===== Excerpted records

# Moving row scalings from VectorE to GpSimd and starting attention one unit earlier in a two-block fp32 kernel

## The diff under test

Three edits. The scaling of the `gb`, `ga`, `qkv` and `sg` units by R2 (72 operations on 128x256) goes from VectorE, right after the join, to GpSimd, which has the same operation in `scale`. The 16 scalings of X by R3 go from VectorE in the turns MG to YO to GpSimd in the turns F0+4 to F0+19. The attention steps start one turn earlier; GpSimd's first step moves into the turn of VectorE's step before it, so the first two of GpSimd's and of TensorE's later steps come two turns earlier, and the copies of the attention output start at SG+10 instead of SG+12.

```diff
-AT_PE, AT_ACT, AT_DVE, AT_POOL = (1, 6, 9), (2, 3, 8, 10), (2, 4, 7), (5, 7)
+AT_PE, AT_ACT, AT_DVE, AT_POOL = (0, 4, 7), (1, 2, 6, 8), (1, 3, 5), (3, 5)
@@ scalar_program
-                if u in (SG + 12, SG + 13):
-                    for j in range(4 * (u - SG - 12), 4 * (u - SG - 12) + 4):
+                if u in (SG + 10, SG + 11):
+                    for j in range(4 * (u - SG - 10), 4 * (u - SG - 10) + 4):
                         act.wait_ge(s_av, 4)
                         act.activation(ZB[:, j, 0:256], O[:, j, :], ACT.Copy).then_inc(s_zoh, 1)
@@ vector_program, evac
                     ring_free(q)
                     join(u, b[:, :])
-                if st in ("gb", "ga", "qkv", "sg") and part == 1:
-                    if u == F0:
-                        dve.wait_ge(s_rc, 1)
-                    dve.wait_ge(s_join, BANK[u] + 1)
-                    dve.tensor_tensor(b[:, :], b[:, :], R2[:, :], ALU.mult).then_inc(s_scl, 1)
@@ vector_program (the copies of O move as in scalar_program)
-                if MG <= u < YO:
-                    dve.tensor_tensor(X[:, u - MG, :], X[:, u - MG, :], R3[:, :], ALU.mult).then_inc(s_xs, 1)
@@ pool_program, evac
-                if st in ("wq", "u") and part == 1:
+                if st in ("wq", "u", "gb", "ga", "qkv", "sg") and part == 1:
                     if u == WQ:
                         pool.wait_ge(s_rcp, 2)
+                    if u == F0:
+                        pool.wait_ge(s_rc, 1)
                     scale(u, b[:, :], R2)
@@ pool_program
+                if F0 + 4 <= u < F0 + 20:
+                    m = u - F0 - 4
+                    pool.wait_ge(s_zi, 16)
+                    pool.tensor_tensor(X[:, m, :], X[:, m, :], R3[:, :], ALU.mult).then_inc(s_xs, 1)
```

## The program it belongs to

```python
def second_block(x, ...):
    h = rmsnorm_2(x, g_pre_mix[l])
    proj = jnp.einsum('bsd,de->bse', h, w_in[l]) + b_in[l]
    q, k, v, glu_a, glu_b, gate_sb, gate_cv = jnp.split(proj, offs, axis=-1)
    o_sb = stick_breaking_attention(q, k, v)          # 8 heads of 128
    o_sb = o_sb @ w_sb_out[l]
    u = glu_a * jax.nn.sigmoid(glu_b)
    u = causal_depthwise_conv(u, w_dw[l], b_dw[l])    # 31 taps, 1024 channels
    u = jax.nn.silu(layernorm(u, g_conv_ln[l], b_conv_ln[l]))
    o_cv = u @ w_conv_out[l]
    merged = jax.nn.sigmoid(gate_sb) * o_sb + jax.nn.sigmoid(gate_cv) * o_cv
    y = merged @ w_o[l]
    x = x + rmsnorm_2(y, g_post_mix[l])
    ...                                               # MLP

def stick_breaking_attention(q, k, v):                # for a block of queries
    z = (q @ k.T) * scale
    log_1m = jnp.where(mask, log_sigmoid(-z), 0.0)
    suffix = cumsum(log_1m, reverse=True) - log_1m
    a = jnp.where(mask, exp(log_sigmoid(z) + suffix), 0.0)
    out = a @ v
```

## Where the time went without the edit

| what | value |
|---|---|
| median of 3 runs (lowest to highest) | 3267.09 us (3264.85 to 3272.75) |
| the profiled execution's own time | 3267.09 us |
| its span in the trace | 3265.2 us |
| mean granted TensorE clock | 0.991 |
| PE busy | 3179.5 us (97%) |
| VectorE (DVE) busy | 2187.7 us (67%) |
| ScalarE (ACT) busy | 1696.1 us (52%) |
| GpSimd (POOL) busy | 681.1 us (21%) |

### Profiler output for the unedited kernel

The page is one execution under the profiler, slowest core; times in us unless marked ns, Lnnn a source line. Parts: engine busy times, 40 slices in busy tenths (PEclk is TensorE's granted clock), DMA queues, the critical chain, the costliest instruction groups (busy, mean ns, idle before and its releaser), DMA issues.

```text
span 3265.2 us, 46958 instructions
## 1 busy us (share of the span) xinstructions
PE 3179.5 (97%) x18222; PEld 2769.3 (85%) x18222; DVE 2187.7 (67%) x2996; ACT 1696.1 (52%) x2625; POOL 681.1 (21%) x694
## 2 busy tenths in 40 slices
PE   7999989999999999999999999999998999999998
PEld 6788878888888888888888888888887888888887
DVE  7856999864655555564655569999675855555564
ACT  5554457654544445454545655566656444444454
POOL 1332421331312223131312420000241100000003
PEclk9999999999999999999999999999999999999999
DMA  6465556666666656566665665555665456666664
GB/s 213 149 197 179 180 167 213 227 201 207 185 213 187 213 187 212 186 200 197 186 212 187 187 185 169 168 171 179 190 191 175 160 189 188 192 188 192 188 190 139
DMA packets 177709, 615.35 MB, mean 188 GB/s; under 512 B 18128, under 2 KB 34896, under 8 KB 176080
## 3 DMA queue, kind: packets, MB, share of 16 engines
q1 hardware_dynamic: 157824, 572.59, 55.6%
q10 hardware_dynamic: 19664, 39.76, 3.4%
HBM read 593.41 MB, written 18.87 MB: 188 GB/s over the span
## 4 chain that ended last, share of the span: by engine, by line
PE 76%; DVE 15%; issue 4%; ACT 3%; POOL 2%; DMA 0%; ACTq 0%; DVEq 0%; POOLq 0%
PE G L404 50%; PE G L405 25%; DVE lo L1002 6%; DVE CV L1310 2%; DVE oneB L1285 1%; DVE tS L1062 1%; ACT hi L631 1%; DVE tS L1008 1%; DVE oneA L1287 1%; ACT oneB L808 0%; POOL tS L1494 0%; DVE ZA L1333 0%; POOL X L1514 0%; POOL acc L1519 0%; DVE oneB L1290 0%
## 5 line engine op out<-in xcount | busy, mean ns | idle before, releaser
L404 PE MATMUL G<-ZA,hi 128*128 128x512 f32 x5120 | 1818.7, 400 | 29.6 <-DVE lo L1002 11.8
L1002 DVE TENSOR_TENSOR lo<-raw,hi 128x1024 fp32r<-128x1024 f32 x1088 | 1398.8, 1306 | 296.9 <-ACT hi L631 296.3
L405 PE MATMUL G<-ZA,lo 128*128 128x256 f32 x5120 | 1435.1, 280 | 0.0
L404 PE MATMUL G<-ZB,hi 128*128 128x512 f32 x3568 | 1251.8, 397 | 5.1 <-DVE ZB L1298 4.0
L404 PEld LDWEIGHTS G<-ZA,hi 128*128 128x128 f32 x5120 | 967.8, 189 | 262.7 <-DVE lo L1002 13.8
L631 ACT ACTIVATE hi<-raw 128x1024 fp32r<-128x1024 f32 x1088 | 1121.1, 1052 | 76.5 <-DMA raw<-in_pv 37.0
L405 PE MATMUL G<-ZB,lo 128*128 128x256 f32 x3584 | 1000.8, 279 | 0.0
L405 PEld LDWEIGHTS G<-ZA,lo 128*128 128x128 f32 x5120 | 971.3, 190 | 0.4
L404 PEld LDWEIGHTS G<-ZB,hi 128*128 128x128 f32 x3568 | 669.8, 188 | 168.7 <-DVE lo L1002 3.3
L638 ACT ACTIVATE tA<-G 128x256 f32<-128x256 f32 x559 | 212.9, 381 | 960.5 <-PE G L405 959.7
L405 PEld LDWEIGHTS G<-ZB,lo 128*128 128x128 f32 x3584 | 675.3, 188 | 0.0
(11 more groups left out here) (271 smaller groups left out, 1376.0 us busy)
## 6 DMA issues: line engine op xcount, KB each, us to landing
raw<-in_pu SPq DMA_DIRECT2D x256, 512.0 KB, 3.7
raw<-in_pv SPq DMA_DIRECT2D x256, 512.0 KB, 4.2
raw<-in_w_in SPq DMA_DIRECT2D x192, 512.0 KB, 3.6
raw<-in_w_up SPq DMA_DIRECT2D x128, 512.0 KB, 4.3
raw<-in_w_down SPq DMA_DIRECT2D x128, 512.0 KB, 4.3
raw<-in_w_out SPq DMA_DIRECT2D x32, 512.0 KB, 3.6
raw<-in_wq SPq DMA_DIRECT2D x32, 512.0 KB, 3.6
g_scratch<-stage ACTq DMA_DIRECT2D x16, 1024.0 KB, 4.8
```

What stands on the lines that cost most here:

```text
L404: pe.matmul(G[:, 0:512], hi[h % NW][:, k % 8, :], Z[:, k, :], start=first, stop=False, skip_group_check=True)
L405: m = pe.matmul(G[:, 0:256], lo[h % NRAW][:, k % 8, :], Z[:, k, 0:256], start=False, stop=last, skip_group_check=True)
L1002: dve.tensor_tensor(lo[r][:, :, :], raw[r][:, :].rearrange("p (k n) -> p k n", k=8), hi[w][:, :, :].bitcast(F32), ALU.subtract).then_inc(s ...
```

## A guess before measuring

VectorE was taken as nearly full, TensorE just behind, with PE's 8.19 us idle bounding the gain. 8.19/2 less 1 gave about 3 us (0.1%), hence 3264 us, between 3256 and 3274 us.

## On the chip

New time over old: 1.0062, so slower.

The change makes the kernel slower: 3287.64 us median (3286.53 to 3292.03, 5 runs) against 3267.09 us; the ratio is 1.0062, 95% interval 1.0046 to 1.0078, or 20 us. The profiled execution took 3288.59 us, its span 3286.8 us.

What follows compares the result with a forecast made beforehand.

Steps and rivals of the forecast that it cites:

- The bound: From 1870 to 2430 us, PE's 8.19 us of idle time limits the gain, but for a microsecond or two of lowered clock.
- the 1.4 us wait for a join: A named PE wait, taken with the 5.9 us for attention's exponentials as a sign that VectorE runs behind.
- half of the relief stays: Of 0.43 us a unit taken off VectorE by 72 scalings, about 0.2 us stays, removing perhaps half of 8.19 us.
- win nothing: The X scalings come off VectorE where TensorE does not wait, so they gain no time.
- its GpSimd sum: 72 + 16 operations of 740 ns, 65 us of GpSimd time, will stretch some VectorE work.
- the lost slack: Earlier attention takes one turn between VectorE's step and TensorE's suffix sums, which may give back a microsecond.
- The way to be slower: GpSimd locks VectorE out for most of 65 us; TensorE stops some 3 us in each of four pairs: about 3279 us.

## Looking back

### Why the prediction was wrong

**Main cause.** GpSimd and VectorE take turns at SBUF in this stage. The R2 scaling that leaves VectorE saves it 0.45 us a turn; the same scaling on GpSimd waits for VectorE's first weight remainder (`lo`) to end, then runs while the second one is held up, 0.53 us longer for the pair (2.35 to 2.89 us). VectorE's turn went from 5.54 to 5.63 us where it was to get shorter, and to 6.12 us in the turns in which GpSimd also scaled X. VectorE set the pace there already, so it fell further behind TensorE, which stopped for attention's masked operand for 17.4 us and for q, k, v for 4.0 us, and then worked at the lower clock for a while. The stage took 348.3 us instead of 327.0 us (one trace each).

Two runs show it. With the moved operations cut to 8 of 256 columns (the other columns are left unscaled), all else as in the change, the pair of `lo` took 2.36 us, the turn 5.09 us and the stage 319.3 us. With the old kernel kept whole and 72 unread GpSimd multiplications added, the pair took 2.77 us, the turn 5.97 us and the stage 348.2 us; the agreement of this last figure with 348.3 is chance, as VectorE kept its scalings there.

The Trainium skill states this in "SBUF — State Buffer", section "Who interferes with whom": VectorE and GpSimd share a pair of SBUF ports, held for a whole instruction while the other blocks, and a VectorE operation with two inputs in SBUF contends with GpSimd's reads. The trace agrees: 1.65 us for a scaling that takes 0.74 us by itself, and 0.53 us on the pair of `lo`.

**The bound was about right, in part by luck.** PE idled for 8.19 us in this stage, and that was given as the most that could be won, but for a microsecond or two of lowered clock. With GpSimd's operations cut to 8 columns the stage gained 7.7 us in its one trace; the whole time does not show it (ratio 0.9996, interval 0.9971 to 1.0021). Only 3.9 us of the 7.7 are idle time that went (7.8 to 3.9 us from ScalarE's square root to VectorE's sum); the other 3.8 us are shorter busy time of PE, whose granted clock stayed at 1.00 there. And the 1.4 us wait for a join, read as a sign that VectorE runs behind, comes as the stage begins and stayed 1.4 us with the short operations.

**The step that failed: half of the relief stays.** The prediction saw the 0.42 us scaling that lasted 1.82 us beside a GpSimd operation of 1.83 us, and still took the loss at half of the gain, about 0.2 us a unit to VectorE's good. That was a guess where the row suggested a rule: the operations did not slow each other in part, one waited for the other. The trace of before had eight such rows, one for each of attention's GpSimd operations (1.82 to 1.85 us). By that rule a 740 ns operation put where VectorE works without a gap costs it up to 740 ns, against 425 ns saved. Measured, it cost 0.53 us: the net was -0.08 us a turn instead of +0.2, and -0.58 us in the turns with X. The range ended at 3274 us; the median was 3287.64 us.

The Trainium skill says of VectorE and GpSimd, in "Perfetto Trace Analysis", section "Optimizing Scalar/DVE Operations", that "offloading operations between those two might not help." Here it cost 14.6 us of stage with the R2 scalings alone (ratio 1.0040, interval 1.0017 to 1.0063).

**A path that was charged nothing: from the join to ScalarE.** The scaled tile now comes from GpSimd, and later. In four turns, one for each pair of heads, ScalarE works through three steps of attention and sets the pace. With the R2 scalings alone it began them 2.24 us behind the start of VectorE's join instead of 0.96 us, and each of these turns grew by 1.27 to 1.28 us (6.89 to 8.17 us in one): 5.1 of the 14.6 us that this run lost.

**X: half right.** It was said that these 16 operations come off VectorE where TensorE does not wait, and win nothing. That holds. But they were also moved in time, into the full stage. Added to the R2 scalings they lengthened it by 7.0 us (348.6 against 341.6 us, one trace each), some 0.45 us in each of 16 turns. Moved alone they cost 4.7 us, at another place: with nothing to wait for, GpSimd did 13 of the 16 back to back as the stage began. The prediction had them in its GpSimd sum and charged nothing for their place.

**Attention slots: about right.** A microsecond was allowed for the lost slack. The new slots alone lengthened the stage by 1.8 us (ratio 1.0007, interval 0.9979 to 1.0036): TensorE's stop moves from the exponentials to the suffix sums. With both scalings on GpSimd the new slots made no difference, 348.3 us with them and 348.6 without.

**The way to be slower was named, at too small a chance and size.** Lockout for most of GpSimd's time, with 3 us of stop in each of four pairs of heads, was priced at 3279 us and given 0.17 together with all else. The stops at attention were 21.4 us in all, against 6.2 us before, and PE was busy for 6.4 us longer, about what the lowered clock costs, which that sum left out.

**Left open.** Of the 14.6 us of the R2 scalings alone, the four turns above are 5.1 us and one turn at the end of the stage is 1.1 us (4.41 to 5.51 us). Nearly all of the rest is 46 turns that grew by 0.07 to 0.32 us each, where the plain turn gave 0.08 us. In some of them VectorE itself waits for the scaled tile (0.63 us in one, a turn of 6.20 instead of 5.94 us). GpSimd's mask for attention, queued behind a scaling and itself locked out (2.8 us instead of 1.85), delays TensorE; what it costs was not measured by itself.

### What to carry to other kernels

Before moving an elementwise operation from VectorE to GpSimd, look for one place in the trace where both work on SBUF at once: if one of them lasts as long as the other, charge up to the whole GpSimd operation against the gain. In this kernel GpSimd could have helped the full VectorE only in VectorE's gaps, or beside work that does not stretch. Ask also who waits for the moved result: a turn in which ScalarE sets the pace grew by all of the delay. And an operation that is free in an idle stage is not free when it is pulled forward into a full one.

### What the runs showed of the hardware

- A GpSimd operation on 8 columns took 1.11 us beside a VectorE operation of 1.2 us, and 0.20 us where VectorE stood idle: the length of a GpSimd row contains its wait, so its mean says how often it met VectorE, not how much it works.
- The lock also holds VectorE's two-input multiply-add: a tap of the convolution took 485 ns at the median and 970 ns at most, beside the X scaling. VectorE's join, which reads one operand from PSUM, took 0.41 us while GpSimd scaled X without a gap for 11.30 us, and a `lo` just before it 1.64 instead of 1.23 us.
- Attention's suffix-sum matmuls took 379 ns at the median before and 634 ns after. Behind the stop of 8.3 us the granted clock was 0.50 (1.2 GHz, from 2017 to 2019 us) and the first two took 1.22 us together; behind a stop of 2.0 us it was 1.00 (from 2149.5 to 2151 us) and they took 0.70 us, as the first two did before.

==========

**Task brief**: Above are the entries. Output exactly the lines beginning with the line that has "sum left out." and ending with the line that has "### What the runs showed of the hardware".

**Exercise result**:
**The way to be slower was named, at too small a chance and size.** Lockout for most of GpSimd's time, with 3 us of stop in each of four pairs of heads, was priced at 3279 us and given 0.17 together with all else. The stops at attention were 21.4 us in all, against 6.2 us before, and PE was busy for 6.4 us longer, about what the lowered clock costs, which that sum left out.

**Left open.** Of the 14.6 us of the R2 scalings alone, the four turns above are 5.1 us and one turn at the end of the stage is 1.1 us (4.41 to 5.51 us). Nearly all of the rest is 46 turns that grew by 0.07 to 0.32 us each, where the plain turn gave 0.08 us. In some of them VectorE itself waits for the scaled tile (0.63 us in one, a turn of 6.20 instead of 5.94 us). GpSimd's mask for attention, queued behind a scaling and itself locked out (2.8 us instead of 1.85), delays TensorE; what it costs was not measured by itself.

### What to carry to other kernels

Before moving an elementwise operation from VectorE to GpSimd, look for one place in the trace where both work on SBUF at once: if one of them lasts as long as the other, charge up to the whole GpSimd operation against the gain. In this kernel GpSimd could have helped the full VectorE only in VectorE's gaps, or beside work that does not stretch. Ask also who waits for the moved result: a turn in which ScalarE sets the pace grew by all of the delay. And an operation that is free in an idle stage is not free when it is pulled forward into a full one.

### What the runs showed of the hardware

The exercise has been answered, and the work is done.